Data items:
Content starts

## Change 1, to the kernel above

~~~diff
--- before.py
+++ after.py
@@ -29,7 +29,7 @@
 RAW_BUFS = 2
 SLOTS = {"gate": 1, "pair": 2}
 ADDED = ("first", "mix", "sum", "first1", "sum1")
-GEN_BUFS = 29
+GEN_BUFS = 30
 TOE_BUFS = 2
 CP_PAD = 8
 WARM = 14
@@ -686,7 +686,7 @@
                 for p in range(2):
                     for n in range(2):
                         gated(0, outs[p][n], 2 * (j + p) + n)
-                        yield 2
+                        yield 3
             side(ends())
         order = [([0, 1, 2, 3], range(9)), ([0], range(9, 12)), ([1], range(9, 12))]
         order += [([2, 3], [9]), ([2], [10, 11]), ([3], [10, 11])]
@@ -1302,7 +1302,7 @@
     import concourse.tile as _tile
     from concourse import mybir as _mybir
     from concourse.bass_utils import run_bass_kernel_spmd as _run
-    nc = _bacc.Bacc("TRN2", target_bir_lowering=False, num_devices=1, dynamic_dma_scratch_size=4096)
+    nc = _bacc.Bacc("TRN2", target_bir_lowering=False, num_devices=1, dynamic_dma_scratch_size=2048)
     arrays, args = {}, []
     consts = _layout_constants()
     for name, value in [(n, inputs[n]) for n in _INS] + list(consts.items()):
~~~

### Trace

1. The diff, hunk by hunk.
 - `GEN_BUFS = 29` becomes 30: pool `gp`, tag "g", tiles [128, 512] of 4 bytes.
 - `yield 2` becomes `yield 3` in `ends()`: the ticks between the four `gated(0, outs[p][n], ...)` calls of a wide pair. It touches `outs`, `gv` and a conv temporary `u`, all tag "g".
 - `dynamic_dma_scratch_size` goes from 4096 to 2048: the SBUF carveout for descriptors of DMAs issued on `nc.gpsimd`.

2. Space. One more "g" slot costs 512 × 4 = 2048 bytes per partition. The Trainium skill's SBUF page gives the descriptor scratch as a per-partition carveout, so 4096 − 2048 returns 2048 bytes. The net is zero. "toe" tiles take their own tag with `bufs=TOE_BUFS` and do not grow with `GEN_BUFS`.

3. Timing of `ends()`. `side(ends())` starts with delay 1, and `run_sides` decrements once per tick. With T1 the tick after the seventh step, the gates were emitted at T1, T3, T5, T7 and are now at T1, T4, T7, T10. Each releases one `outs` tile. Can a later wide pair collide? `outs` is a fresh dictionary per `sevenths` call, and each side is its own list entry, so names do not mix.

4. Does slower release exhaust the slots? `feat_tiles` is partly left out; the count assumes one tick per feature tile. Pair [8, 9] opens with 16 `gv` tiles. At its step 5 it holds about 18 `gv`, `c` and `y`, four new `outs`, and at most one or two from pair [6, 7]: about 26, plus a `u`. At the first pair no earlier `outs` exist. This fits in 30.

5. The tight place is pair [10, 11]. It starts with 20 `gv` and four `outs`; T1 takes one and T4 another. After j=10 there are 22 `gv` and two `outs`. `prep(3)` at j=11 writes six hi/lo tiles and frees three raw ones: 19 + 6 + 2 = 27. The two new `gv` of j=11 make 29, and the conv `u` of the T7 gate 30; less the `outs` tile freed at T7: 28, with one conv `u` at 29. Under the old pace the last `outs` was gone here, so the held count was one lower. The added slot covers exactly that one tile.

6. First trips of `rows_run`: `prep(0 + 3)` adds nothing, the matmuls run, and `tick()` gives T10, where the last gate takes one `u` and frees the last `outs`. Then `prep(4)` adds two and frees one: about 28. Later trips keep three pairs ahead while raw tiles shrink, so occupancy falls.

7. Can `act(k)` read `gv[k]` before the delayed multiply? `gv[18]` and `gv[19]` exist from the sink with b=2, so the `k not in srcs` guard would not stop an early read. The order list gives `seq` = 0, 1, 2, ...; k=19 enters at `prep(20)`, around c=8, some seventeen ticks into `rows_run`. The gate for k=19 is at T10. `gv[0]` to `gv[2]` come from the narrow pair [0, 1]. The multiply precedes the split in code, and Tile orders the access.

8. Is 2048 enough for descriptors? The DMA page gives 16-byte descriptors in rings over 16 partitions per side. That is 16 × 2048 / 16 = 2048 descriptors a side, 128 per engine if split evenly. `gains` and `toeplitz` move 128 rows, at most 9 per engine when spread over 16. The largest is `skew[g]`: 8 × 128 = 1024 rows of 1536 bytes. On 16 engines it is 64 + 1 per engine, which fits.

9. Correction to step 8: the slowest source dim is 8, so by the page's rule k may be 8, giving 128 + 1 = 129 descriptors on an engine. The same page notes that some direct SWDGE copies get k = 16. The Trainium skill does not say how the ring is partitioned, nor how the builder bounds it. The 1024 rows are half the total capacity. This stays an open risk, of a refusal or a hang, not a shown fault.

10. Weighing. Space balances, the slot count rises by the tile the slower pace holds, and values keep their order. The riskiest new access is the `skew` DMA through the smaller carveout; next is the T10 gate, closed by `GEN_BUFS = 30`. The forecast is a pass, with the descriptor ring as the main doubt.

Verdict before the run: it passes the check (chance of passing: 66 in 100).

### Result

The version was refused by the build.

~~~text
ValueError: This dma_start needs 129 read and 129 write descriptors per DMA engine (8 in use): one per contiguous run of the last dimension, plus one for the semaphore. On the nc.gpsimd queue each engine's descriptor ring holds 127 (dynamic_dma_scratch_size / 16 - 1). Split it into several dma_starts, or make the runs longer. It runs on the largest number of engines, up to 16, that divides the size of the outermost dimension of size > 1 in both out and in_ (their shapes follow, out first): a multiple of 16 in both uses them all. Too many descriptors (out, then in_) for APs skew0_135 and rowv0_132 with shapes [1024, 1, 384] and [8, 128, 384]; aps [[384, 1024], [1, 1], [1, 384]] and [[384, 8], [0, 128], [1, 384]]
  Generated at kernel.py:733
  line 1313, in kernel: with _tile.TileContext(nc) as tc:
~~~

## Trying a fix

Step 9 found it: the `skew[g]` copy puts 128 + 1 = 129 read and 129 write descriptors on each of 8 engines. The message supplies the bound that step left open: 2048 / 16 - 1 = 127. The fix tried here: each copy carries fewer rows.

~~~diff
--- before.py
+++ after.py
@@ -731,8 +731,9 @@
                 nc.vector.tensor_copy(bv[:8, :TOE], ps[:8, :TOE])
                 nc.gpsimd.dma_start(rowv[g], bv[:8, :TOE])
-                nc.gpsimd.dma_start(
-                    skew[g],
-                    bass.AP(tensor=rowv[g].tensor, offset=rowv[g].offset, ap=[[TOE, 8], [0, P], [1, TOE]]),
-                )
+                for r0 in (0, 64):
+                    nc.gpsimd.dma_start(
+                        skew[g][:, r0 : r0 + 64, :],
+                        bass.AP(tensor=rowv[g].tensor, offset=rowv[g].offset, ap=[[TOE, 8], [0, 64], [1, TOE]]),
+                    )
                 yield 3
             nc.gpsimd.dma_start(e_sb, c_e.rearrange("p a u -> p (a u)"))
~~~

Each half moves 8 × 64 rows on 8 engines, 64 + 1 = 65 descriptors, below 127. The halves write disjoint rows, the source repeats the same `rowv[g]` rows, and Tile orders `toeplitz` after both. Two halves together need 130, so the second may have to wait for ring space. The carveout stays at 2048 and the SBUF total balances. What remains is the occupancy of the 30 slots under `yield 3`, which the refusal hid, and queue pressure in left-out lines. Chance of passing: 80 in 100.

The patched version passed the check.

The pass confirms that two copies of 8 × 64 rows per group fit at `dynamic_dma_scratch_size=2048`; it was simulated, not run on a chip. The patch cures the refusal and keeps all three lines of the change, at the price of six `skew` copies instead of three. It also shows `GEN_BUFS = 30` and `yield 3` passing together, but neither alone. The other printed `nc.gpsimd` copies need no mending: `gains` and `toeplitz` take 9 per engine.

Content ends

▶ **WHAT YOU HAVE TO DO**
Repeat the entries verbatim through the line with "-686,7 +686,7 @@".

▶ **EXERCISE SOLUTION**
## Change 1, to the kernel above

~~~diff
--- before.py
+++ after.py
@@ -29,7 +29,7 @@
 RAW_BUFS = 2
 SLOTS = {"gate": 1, "pair": 2}
 ADDED = ("first", "mix", "sum", "first1", "sum1")
-GEN_BUFS = 29
+GEN_BUFS = 30
 TOE_BUFS = 2
 CP_PAD = 8
 WARM = 14
@@ -686,7 +686,7 @@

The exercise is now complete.